Requirement
Output, word for word, the lines of this listing that fall between the line with "9. DVE's part" and the line with "11. How far", counting both of those lines, and no others.

* * *

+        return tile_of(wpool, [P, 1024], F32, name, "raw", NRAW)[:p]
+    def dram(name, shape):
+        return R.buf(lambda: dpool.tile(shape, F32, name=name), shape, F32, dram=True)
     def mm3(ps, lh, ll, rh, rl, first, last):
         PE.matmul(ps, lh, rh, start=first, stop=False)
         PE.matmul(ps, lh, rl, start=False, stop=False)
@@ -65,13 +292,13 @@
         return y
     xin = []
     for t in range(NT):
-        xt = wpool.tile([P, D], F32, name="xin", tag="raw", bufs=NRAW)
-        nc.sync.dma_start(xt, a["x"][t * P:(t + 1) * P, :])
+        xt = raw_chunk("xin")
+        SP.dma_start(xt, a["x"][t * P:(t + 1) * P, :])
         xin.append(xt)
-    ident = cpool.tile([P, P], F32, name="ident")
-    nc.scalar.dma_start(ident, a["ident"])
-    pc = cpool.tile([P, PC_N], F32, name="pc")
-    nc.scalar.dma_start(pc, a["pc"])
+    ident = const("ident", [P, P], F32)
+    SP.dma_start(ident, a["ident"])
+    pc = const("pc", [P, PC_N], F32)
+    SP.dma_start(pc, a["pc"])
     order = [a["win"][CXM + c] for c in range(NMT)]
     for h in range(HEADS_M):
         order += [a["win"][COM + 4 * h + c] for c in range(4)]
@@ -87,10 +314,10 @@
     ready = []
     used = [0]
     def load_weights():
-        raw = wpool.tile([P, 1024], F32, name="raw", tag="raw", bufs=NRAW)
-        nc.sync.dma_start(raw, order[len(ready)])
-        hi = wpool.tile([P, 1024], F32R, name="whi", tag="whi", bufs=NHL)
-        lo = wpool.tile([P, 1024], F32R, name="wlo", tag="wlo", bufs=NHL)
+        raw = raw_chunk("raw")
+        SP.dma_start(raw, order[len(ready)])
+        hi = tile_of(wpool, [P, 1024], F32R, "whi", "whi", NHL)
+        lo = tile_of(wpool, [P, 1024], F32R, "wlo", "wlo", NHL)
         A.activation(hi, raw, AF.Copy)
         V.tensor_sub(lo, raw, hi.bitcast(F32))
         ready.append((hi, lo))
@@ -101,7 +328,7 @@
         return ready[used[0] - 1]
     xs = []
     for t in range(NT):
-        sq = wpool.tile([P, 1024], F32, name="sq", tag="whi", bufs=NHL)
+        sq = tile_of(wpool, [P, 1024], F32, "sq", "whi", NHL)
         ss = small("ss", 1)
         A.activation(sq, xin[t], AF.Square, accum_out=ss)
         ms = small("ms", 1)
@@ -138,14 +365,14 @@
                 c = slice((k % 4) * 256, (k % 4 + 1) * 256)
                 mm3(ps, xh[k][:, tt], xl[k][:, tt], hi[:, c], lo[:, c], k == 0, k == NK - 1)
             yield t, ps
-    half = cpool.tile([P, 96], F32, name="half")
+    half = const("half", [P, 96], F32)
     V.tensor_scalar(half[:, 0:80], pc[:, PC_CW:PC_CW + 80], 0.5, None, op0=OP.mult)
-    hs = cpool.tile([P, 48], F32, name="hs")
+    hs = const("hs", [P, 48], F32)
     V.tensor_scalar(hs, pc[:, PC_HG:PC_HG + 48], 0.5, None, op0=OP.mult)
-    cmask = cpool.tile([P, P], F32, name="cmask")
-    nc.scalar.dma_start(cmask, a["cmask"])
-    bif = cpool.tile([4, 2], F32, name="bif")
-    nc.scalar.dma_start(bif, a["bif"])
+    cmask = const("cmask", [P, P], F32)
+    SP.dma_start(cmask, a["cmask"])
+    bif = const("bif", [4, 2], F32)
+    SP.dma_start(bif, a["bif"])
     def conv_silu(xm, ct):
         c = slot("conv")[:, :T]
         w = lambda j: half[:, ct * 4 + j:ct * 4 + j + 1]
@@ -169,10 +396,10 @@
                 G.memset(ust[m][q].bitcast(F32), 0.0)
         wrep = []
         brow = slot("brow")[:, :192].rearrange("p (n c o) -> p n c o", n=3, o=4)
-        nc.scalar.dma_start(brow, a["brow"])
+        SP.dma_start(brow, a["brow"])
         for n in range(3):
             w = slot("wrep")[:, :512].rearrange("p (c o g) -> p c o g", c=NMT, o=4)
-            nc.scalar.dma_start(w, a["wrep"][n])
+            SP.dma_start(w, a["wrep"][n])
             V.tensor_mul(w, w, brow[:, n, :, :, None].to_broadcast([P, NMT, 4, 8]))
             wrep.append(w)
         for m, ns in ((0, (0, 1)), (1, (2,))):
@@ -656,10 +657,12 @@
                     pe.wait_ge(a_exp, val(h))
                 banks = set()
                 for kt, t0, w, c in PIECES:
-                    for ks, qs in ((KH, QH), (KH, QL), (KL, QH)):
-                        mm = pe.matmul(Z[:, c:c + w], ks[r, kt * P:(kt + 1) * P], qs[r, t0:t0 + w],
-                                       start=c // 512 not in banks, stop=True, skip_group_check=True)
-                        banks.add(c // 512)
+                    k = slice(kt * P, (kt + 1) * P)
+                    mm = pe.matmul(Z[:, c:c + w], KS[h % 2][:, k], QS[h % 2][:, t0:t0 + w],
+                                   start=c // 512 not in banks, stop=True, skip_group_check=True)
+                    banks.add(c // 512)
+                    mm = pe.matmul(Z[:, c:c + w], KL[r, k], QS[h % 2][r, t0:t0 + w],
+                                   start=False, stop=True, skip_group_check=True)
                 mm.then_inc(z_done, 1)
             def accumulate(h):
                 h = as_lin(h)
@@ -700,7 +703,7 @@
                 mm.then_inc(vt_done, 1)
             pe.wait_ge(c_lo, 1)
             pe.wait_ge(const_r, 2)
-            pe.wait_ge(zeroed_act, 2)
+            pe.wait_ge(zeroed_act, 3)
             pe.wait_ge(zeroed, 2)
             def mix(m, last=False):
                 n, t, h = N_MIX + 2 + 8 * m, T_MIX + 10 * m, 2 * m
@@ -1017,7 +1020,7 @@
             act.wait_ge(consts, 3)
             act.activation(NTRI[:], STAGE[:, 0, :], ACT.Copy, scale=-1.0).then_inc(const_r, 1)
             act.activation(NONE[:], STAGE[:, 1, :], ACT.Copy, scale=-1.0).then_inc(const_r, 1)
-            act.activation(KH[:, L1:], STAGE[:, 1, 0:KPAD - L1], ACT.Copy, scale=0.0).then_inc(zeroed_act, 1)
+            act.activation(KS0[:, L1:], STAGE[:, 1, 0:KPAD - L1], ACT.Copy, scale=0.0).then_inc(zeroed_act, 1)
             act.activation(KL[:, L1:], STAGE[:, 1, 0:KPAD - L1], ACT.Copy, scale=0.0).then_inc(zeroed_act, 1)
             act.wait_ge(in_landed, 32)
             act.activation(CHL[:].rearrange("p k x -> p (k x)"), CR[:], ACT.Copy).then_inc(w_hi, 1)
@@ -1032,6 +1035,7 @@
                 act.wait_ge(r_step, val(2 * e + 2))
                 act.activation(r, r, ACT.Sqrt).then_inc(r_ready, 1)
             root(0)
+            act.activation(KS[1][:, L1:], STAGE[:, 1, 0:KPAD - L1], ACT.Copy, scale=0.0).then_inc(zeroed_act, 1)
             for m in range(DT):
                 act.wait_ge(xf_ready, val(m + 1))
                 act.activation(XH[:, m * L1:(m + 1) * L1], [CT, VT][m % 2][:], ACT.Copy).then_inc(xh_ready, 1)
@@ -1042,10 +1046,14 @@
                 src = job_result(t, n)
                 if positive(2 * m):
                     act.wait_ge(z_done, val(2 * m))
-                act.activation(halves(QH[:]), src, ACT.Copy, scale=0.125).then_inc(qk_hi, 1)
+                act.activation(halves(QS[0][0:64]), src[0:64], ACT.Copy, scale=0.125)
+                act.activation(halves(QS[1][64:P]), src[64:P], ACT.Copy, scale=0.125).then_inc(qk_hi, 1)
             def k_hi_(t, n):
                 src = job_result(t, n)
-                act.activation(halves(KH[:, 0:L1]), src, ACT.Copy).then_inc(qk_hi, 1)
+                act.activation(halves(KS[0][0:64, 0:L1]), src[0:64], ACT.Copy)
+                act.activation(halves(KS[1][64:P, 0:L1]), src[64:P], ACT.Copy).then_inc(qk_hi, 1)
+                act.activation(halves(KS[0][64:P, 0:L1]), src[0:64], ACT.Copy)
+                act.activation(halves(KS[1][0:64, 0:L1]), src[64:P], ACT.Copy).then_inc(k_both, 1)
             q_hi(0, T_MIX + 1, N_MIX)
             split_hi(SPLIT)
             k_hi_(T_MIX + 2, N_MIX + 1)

* * *

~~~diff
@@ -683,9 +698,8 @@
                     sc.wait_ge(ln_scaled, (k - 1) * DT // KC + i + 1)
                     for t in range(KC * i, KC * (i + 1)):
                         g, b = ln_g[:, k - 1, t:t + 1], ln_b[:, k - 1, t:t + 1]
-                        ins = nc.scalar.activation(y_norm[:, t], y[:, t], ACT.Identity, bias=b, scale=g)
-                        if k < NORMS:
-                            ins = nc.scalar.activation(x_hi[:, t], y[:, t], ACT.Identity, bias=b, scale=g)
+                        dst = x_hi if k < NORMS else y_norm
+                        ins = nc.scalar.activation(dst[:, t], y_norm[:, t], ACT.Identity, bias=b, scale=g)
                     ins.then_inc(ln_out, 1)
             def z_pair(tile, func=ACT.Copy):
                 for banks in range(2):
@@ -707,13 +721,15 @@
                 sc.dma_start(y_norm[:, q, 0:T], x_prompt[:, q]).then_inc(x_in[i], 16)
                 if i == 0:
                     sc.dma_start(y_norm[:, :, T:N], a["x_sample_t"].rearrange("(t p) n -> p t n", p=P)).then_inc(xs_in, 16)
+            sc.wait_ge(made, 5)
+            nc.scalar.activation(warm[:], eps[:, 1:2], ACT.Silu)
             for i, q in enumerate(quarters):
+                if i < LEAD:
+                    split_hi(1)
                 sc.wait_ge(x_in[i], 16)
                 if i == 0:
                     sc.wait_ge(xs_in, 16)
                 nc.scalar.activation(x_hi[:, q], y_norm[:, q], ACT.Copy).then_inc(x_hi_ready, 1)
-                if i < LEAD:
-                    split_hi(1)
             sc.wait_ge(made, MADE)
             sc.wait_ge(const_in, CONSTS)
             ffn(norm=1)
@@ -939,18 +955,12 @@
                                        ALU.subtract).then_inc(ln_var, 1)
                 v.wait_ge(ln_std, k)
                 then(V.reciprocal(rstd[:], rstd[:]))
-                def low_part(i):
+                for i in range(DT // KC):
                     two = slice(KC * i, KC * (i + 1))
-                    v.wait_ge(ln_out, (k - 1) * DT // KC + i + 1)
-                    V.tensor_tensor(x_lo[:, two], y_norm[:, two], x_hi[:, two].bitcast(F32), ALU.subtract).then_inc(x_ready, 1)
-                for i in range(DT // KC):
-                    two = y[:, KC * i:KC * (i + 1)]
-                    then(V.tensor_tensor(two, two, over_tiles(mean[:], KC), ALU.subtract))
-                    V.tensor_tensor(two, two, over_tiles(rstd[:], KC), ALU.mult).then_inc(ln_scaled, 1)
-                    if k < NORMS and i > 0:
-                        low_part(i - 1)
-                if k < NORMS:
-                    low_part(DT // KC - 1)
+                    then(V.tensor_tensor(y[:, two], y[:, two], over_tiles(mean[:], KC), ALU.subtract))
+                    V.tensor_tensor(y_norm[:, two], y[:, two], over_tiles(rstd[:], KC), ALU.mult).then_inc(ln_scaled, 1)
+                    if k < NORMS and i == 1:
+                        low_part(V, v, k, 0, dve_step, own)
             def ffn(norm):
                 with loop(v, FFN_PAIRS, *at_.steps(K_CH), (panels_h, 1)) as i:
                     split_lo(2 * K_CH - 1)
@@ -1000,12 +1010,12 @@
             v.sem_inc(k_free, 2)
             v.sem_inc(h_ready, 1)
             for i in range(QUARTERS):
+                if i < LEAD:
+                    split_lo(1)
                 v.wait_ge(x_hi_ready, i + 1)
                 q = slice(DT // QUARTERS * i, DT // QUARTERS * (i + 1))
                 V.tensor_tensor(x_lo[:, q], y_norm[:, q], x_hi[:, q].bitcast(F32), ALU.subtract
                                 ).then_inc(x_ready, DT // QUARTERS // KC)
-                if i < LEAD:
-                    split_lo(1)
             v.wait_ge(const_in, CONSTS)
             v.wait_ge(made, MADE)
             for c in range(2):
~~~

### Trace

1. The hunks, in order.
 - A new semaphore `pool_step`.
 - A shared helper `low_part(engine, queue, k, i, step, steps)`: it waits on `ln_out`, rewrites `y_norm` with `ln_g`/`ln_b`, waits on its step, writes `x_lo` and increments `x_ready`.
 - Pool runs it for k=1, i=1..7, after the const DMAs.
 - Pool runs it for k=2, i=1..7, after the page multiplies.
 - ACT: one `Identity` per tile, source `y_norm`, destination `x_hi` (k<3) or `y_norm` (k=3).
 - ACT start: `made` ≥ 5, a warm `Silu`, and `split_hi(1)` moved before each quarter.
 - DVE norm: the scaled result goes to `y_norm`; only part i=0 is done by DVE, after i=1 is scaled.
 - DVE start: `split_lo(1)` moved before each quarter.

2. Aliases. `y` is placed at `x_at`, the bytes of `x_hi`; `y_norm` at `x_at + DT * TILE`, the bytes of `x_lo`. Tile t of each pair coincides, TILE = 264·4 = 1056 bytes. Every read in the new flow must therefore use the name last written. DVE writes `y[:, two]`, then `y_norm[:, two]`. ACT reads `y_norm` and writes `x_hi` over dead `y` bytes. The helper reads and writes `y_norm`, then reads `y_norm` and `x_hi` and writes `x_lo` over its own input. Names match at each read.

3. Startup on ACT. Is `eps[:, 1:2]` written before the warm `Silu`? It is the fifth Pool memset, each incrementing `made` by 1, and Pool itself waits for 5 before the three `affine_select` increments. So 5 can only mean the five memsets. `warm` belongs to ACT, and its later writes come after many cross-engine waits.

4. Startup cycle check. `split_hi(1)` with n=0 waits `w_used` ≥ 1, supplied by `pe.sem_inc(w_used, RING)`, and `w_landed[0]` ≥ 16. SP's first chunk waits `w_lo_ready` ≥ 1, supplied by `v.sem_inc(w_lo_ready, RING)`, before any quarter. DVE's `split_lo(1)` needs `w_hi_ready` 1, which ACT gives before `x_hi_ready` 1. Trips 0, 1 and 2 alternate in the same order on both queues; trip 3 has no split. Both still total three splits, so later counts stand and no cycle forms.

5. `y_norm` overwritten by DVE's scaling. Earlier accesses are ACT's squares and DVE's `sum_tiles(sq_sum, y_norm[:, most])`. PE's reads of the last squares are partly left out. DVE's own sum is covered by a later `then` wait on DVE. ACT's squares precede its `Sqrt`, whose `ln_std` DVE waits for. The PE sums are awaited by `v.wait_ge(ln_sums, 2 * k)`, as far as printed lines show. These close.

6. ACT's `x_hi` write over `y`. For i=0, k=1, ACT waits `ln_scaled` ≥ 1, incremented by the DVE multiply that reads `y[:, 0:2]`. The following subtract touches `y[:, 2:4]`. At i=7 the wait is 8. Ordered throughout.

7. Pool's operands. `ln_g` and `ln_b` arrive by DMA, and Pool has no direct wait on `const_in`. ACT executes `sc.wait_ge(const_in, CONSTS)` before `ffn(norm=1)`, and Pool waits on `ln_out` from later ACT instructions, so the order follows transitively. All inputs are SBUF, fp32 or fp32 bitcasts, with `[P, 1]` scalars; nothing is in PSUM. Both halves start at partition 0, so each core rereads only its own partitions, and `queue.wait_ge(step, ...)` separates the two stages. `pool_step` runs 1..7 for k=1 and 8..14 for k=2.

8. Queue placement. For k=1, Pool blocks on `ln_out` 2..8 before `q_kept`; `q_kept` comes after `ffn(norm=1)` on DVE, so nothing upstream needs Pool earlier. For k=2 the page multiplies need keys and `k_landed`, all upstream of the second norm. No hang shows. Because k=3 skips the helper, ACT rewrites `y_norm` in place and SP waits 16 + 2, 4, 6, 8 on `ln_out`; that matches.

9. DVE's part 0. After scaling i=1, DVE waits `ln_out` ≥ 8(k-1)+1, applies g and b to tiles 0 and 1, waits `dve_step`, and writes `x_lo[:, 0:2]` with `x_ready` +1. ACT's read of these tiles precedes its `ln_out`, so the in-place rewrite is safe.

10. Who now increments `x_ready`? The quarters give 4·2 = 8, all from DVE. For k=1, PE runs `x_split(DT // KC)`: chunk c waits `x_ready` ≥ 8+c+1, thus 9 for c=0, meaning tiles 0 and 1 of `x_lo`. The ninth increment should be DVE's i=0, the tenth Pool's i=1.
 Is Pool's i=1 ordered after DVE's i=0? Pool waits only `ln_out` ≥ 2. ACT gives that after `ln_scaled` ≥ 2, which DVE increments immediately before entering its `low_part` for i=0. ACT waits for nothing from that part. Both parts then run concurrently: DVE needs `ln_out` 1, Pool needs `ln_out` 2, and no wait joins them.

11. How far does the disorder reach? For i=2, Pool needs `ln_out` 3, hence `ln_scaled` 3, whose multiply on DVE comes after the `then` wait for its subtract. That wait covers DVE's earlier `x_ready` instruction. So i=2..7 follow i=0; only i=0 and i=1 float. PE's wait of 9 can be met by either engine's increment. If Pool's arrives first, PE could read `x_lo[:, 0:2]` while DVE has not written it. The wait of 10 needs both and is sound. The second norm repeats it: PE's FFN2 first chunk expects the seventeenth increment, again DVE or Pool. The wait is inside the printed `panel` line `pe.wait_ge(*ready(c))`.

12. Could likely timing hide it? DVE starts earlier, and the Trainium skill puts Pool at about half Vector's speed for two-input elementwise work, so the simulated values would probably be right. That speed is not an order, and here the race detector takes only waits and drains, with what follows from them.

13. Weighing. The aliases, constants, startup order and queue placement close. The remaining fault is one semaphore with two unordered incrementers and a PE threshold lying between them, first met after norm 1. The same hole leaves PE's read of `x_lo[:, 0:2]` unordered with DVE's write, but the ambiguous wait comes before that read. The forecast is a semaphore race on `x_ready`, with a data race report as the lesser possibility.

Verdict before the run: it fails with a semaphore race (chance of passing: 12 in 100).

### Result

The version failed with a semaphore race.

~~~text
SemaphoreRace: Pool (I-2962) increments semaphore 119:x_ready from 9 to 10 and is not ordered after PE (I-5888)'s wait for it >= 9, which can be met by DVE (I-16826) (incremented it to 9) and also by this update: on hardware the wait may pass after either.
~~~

* * *

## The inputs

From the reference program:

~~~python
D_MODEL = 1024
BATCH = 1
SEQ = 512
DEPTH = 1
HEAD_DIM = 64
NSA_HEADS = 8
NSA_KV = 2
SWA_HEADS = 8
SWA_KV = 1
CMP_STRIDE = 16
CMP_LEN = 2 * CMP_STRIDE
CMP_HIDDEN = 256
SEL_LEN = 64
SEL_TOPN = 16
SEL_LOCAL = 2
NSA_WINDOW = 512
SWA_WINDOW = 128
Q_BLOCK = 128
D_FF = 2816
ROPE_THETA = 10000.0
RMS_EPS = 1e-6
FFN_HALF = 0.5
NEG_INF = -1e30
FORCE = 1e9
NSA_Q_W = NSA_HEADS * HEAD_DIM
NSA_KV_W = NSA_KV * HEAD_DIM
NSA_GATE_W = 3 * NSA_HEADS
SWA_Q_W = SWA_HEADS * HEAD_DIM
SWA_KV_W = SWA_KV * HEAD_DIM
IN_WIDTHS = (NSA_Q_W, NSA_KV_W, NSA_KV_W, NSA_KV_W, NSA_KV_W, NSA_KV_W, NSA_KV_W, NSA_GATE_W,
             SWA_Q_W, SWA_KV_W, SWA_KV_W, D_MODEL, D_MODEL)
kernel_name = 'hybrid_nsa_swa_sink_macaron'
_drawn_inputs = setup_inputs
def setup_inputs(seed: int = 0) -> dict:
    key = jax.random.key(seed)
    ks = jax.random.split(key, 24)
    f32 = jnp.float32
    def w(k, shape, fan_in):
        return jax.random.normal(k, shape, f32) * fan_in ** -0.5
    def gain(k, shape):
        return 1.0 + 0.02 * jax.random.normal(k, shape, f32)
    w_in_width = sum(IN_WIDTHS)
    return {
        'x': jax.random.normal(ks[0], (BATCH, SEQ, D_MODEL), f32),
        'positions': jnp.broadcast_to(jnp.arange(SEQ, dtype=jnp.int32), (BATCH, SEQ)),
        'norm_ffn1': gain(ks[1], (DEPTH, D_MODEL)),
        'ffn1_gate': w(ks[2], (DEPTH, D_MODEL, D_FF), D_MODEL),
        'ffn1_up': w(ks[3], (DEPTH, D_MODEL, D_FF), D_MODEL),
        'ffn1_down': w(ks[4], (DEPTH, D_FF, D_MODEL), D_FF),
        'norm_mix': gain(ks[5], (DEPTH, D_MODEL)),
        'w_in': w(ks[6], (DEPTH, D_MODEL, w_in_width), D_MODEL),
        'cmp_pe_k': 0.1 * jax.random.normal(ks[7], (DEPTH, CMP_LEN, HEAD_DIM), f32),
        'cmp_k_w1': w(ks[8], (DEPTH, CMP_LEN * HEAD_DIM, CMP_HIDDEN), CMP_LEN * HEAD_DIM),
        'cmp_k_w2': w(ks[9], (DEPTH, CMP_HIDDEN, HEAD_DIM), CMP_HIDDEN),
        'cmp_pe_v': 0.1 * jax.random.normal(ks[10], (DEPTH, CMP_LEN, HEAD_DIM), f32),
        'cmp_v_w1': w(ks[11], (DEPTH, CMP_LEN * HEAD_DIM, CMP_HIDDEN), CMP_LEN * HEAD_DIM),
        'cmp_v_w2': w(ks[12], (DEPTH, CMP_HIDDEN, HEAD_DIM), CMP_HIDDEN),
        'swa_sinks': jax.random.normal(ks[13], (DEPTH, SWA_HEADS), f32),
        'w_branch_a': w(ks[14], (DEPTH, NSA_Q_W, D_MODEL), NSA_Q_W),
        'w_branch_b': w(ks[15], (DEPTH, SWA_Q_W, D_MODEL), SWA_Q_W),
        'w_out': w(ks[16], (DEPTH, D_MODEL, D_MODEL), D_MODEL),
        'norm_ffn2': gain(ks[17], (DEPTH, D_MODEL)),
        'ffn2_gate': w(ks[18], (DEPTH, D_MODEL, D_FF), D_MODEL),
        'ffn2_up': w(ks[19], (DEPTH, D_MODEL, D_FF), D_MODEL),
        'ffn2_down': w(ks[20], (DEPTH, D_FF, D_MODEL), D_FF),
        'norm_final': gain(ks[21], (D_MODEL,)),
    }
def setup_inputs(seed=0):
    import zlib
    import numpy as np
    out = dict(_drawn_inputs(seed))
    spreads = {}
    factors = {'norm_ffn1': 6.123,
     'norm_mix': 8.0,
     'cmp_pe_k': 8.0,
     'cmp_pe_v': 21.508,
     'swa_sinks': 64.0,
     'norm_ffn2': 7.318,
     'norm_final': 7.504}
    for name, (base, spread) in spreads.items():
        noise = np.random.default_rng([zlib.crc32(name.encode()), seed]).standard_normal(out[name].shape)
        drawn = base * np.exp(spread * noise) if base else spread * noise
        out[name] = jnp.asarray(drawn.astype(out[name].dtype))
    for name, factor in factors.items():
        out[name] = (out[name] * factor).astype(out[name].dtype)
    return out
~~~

* * *

Solution to this exercise
9. DVE's part 0. After scaling i=1, DVE waits `ln_out` ≥ 8(k-1)+1, applies g and b to tiles 0 and 1, waits `dve_step`, and writes `x_lo[:, 0:2]` with `x_ready` +1. ACT's read of these tiles precedes its `ln_out`, so the in-place rewrite is safe.

10. Who now increments `x_ready`? The quarters give 4·2 = 8, all from DVE. For k=1, PE runs `x_split(DT // KC)`: chunk c waits `x_ready` ≥ 8+c+1, thus 9 for c=0, meaning tiles 0 and 1 of `x_lo`. The ninth increment should be DVE's i=0, the tenth Pool's i=1.
 Is Pool's i=1 ordered after DVE's i=0? Pool waits only `ln_out` ≥ 2. ACT gives that after `ln_scaled` ≥ 2, which DVE increments immediately before entering its `low_part` for i=0. ACT waits for nothing from that part. Both parts then run concurrently: DVE needs `ln_out` 1, Pool needs `ln_out` 2, and no wait joins them.

11. How far does the disorder reach? For i=2, Pool needs `ln_out` 3, hence `ln_scaled` 3, whose multiply on DVE comes after the `then` wait for its subtract. That wait covers DVE's earlier `x_ready` instruction. So i=2..7 follow i=0; only i=0 and i=1 float. PE's wait of 9 can be met by either engine's increment. If Pool's arrives first, PE could read `x_lo[:, 0:2]` while DVE has not written it. The wait of 10 needs both and is sound. The second norm repeats it: PE's FFN2 first chunk expects the seventeenth increment, again DVE or Pool. The wait is inside the printed `panel` line `pe.wait_ge(*ready(c))`.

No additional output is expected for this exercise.